Problem to solve -> For this exercise, return exactly the lines of the material below that begin at the one with "- sync, second: the" and stop after the one with "- sync, third: pieces".

Extracted material ->
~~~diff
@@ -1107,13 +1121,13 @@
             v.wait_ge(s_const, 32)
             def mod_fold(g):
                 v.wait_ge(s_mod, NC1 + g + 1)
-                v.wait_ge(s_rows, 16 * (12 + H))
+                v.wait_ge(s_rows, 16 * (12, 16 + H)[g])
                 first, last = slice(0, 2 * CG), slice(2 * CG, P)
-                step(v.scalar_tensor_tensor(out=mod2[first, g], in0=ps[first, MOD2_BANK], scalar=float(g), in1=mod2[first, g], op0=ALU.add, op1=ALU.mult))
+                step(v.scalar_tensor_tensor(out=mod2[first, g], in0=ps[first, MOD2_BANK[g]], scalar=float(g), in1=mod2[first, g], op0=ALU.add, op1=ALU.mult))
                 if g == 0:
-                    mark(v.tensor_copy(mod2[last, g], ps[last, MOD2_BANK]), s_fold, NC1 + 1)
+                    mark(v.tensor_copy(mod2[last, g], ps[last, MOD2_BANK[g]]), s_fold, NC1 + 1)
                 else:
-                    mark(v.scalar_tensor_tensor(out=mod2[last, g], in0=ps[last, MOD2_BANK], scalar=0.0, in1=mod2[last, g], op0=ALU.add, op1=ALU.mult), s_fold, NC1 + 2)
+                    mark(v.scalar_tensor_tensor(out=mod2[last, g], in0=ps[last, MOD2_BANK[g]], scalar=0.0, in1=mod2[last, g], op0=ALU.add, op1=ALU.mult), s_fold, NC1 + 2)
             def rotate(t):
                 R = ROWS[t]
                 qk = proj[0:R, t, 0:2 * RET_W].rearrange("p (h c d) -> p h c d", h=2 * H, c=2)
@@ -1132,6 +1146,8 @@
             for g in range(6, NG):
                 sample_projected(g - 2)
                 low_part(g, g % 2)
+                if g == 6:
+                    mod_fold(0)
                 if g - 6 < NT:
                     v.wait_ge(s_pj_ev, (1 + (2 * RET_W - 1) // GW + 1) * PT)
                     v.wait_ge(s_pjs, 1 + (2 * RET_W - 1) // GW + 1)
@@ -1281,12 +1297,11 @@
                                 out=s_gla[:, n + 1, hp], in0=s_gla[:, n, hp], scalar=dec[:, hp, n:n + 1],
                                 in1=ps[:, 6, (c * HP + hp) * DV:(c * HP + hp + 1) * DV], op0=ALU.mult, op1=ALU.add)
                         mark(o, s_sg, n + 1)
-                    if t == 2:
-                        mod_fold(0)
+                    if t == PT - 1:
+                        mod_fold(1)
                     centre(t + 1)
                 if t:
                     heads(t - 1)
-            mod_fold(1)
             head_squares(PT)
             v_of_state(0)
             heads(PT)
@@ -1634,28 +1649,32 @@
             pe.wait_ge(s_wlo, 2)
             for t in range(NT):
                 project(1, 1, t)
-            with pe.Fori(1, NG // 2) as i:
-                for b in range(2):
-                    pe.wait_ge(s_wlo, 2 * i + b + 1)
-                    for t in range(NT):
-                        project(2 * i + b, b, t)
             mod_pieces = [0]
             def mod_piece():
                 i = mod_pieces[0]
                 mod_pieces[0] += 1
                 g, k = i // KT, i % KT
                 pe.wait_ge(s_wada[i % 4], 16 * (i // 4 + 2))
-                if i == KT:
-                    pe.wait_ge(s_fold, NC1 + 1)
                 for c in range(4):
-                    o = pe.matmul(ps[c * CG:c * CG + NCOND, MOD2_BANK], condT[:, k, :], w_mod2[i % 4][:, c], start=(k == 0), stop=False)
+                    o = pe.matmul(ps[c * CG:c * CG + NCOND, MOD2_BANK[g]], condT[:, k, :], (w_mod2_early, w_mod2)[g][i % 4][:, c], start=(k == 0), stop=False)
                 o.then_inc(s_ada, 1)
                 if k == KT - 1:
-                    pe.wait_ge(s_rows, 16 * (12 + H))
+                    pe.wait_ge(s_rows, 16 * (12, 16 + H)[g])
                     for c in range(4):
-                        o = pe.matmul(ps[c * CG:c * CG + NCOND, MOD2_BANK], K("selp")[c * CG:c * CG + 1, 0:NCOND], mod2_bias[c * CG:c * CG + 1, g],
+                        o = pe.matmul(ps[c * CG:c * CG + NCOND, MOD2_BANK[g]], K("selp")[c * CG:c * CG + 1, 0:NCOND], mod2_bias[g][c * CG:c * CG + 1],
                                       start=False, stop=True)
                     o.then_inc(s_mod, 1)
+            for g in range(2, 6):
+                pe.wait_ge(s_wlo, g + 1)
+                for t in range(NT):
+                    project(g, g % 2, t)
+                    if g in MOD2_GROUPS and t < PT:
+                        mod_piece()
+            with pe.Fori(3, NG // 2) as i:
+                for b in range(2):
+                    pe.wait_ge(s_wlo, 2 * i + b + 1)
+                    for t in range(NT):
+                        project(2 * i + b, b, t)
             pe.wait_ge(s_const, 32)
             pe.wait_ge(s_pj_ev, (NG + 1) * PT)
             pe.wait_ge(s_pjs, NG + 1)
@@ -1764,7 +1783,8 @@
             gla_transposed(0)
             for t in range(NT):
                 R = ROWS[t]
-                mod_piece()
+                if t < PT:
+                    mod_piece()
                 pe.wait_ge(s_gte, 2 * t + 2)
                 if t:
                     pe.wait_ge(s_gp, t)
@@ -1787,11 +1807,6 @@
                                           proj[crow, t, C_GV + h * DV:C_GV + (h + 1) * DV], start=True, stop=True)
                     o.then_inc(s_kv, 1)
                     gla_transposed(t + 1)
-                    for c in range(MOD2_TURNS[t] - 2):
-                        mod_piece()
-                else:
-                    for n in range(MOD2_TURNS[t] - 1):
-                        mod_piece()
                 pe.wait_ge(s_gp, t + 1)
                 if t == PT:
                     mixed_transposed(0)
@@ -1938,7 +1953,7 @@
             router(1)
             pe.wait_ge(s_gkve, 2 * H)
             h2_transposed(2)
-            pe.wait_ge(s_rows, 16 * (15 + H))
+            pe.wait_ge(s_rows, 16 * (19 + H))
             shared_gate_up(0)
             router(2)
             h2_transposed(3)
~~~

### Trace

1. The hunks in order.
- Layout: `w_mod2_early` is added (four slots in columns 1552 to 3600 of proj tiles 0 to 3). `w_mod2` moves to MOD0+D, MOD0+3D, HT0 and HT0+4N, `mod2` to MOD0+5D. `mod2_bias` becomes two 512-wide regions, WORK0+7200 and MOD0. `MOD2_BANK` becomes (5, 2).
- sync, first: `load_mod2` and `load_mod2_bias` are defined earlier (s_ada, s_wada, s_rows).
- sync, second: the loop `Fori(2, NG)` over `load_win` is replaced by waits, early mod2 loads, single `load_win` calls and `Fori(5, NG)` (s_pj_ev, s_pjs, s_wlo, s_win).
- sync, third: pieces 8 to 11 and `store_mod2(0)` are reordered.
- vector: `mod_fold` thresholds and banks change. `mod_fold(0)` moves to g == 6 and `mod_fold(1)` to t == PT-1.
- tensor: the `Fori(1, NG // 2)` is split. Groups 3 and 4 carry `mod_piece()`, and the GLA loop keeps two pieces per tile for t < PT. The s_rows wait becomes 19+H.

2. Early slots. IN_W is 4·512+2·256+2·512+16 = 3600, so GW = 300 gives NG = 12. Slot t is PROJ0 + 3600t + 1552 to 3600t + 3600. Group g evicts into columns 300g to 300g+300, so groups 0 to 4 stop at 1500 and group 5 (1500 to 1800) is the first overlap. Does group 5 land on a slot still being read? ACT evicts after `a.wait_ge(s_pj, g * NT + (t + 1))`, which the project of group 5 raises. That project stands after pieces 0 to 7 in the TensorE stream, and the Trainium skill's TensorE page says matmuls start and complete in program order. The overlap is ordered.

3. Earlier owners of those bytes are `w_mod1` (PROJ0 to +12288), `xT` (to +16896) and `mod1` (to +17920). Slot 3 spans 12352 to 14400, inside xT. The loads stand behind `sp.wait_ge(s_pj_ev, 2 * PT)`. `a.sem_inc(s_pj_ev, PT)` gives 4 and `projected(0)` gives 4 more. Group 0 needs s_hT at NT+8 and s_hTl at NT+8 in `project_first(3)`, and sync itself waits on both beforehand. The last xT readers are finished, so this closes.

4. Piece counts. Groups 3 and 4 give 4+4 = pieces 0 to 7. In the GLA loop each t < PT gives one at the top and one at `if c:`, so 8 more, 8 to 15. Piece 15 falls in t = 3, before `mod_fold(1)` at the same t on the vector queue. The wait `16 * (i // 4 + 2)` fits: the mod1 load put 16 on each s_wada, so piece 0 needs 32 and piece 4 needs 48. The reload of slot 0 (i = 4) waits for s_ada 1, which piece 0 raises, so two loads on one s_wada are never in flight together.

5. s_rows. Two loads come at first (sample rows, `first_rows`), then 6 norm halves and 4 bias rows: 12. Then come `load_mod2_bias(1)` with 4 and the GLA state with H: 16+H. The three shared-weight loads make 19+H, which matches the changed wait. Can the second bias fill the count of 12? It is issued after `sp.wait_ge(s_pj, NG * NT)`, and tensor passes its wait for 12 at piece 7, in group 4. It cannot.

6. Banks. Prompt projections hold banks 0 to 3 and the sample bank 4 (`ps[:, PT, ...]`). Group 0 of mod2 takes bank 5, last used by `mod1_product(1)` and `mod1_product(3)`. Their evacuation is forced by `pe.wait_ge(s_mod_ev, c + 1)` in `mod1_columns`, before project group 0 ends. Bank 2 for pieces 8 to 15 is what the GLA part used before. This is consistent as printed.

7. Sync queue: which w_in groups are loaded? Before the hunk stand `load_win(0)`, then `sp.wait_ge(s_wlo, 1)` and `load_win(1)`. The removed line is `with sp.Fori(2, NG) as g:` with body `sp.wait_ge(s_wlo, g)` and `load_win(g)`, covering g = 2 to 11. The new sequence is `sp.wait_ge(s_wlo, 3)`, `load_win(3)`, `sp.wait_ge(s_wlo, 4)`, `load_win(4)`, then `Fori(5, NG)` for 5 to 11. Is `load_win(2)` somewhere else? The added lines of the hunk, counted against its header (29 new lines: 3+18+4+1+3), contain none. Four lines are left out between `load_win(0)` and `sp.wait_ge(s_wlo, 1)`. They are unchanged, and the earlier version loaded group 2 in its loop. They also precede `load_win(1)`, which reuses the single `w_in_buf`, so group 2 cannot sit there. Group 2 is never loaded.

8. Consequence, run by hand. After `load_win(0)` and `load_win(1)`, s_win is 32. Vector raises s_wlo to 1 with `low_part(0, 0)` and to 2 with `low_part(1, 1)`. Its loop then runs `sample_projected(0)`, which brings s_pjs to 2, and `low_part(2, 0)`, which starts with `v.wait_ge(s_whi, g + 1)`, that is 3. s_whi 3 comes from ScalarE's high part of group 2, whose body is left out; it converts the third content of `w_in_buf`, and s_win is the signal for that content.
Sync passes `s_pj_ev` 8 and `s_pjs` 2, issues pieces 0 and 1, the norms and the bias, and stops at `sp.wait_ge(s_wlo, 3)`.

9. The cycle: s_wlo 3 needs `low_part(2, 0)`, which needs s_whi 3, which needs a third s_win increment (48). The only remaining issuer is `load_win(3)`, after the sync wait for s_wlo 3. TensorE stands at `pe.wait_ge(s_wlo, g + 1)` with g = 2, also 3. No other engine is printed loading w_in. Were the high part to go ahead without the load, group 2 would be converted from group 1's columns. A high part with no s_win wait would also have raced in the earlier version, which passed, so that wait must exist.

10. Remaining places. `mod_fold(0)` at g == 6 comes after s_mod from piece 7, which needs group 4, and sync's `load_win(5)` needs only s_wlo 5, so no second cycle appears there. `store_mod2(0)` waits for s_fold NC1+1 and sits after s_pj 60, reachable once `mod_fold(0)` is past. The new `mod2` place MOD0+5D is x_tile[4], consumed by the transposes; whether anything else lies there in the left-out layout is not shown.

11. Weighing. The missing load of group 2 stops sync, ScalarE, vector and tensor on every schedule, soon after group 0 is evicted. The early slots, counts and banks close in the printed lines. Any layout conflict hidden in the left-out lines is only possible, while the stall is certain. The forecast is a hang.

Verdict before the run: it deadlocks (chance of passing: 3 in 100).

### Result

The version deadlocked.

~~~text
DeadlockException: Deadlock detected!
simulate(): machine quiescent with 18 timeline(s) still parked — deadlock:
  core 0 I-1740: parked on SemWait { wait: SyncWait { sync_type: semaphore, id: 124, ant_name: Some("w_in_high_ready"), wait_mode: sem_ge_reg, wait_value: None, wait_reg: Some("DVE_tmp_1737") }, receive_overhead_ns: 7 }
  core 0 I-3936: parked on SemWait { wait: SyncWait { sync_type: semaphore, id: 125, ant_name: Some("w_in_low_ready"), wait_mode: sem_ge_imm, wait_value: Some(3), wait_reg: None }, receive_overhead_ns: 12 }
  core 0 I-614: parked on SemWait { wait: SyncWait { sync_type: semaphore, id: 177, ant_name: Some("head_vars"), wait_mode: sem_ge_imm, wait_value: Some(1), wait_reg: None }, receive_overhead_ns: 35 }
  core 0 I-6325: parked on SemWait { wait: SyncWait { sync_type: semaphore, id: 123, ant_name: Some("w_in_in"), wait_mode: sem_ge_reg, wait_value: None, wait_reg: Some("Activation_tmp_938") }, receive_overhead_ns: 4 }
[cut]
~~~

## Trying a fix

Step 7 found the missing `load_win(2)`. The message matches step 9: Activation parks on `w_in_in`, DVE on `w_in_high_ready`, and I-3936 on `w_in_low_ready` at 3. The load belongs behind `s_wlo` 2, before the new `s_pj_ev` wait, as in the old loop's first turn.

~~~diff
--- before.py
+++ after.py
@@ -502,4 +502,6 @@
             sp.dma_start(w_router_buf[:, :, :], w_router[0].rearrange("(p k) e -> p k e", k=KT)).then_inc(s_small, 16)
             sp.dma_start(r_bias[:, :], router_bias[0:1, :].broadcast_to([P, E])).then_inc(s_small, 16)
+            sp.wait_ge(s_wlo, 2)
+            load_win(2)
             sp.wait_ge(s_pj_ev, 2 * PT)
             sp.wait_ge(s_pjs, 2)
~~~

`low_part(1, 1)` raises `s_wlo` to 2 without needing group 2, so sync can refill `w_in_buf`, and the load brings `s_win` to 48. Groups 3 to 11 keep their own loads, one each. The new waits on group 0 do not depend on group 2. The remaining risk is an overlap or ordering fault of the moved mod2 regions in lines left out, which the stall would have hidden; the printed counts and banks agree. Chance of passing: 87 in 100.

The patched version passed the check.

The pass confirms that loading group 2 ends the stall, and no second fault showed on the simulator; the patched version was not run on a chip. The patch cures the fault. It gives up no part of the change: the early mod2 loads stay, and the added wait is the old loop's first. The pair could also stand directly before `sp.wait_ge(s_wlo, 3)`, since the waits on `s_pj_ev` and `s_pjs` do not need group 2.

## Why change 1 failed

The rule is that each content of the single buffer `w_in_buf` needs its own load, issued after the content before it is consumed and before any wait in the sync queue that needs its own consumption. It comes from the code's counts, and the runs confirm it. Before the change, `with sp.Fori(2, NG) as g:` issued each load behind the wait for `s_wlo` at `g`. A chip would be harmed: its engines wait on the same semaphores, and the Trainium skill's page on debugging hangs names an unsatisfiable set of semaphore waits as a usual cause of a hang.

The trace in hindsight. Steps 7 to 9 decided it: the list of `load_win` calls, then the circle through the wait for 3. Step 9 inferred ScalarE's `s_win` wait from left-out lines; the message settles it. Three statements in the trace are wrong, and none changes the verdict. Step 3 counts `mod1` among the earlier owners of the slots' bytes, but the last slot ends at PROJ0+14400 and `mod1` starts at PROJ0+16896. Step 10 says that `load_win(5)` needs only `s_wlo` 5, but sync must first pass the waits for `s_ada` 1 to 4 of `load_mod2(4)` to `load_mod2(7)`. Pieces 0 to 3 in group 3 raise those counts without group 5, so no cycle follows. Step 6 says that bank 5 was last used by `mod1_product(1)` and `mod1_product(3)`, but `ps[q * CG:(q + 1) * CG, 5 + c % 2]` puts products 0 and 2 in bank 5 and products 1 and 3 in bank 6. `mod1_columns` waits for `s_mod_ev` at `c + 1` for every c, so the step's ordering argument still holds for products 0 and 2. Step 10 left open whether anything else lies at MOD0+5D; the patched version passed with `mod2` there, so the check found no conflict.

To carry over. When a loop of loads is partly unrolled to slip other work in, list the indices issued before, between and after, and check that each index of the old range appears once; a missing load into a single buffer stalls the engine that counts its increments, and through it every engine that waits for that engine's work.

Written solution ->
- sync, second: the loop `Fori(2, NG)` over `load_win` is replaced by waits, early mod2 loads, single `load_win` calls and `Fori(5, NG)` (s_pj_ev, s_pjs, s_wlo, s_win).
- sync, third: pieces 8 to 11 and `store_mod2(0)` are reordered.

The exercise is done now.